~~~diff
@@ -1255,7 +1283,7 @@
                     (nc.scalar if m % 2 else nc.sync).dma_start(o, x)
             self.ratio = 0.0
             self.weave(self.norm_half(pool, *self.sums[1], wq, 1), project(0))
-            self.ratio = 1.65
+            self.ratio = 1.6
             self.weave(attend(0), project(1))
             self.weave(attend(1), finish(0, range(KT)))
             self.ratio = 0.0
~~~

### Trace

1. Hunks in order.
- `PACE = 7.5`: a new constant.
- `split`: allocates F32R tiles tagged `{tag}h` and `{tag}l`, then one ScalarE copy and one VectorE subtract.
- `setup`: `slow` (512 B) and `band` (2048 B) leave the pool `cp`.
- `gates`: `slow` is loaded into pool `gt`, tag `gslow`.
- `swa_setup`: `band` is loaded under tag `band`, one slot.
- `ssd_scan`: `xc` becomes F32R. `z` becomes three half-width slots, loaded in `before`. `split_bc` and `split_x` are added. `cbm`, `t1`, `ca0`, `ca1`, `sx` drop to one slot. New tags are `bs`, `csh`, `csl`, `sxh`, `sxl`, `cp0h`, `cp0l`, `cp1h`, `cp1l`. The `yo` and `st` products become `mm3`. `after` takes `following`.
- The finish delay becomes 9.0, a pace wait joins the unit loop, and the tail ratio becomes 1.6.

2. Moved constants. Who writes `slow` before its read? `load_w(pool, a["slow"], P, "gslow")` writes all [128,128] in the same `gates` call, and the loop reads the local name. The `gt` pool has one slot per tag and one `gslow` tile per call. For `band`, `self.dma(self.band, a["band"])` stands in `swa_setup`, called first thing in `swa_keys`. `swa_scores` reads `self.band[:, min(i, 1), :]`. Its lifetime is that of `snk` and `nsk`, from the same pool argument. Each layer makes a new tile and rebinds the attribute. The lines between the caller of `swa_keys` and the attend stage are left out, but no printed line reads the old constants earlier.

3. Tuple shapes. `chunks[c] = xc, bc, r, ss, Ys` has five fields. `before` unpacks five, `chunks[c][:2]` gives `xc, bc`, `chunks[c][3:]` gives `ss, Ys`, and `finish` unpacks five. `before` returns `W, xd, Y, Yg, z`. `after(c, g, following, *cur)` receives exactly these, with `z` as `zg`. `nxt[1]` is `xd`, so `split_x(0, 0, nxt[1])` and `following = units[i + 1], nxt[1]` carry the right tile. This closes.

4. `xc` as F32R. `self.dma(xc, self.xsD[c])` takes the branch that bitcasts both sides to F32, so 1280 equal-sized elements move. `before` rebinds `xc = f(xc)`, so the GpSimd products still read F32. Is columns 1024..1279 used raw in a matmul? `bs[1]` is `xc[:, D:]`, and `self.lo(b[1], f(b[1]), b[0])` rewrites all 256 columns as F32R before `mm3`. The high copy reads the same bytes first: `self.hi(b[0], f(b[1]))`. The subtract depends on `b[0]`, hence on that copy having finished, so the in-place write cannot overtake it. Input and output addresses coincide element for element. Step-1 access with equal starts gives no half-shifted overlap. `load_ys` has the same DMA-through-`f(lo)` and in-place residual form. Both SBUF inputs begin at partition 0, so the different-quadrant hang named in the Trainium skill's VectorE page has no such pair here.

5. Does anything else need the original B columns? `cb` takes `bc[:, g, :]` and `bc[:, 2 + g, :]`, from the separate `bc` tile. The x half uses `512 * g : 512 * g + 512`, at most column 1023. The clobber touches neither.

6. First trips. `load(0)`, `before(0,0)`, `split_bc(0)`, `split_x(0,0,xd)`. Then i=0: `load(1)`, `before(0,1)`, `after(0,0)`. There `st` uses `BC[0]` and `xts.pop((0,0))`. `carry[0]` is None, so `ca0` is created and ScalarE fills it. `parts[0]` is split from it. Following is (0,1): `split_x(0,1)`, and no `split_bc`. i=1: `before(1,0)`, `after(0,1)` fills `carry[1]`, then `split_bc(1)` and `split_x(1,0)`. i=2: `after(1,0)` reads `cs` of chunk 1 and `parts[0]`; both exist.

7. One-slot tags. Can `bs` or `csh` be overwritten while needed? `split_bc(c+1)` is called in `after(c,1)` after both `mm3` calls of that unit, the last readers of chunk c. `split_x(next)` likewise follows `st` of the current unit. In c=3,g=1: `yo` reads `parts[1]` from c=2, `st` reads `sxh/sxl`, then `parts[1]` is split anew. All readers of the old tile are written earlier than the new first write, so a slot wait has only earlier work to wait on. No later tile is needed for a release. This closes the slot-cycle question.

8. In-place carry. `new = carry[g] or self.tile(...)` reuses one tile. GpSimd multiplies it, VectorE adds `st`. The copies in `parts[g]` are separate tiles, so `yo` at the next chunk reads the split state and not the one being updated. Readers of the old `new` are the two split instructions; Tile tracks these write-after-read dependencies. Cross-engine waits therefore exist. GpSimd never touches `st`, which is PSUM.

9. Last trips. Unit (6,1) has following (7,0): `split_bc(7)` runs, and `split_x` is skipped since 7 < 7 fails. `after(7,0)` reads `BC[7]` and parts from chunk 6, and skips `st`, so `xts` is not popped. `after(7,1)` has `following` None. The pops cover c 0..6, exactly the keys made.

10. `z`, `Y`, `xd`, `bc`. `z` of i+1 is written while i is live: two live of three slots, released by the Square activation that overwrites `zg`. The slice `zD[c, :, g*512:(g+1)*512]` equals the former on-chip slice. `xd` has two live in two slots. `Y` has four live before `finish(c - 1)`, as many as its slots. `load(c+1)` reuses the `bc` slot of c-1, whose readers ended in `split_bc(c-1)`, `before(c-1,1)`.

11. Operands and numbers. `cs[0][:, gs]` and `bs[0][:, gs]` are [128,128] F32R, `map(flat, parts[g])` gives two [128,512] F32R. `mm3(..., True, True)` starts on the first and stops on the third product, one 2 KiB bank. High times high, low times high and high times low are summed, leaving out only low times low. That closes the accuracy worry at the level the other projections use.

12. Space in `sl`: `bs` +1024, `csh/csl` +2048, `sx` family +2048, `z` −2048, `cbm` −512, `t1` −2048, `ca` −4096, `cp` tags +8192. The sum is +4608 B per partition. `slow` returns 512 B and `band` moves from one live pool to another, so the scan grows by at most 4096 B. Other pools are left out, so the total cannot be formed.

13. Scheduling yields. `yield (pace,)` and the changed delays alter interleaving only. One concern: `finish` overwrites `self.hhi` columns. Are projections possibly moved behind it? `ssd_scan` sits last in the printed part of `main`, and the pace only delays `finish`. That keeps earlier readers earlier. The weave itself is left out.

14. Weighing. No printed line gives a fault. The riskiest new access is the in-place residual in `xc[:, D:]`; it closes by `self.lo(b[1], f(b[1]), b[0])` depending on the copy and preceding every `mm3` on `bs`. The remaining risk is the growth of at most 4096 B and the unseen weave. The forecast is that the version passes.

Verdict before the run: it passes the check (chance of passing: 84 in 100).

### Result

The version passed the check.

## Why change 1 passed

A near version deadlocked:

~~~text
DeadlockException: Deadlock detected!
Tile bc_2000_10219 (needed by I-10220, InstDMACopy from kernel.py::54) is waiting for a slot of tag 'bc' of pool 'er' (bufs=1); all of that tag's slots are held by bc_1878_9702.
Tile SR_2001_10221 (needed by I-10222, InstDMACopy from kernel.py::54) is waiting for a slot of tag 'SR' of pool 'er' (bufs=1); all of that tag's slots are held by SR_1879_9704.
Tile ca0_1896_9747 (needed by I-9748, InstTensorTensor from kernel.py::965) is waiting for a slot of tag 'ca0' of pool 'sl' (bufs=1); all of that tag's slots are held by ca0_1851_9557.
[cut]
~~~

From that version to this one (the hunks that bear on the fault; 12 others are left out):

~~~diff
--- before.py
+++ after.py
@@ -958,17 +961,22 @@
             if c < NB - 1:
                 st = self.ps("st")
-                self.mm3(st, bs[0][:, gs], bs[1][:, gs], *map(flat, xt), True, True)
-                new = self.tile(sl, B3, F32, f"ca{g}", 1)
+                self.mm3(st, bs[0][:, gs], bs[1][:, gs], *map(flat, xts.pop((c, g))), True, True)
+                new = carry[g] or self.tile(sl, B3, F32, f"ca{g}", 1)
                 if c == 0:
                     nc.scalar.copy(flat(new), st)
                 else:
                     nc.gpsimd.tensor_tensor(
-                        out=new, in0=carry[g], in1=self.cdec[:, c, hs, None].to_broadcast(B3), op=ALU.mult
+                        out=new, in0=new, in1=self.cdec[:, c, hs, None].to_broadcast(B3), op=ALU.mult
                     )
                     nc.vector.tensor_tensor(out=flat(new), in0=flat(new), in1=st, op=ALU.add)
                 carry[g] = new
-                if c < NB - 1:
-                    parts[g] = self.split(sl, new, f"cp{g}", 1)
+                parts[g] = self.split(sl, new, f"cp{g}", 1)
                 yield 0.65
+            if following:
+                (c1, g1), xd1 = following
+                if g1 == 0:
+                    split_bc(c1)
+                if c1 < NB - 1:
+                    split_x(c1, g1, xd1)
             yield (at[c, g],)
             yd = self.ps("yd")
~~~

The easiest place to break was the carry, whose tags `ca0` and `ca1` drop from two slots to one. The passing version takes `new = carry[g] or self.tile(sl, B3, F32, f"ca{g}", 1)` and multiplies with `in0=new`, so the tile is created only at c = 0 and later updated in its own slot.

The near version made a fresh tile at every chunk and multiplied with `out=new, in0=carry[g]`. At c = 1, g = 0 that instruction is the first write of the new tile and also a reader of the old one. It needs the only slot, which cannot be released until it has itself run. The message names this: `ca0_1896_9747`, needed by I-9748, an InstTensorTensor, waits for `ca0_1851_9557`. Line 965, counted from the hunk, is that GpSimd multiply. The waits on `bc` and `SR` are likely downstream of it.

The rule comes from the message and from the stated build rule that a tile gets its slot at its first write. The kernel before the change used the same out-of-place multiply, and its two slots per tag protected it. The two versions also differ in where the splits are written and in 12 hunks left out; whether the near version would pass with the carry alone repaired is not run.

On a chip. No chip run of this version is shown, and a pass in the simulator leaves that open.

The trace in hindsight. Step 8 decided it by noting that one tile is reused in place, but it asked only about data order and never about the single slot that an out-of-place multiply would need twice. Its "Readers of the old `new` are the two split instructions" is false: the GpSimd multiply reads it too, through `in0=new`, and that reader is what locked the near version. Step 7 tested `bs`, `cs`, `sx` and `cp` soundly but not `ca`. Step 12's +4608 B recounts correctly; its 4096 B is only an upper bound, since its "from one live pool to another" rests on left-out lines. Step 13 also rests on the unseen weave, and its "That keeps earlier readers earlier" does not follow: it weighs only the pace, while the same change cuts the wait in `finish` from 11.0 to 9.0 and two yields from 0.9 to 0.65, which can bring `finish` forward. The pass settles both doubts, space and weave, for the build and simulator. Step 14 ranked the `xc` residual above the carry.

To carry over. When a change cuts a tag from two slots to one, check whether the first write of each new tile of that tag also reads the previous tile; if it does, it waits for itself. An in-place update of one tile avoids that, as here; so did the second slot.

• [HOW TO COMPLETE THIS TASK]: Every line above from the line with "(512 B) and" to the line with "- The finish" is wanted, ends included; write them out exactly and add no other line.

• [EXERCISE RESULT]:
- `setup`: `slow` (512 B) and `band` (2048 B) leave the pool `cp`.
- `gates`: `slow` is loaded into pool `gt`, tag `gslow`.
- `swa_setup`: `band` is loaded under tag `band`, one slot.
- `ssd_scan`: `xc` becomes F32R. `z` becomes three half-width slots, loaded in `before`. `split_bc` and `split_x` are added. `cbm`, `t1`, `ca0`, `ca1`, `sx` drop to one slot. New tags are `bs`, `csh`, `csl`, `sxh`, `sxl`, `cp0h`, `cp0l`, `cp1h`, `cp1l`. The `yo` and `st` products become `mm3`. `after` takes `following`.
- The finish delay becomes 9.0, a pace wait joins the unit loop, and the tail ratio becomes 1.6.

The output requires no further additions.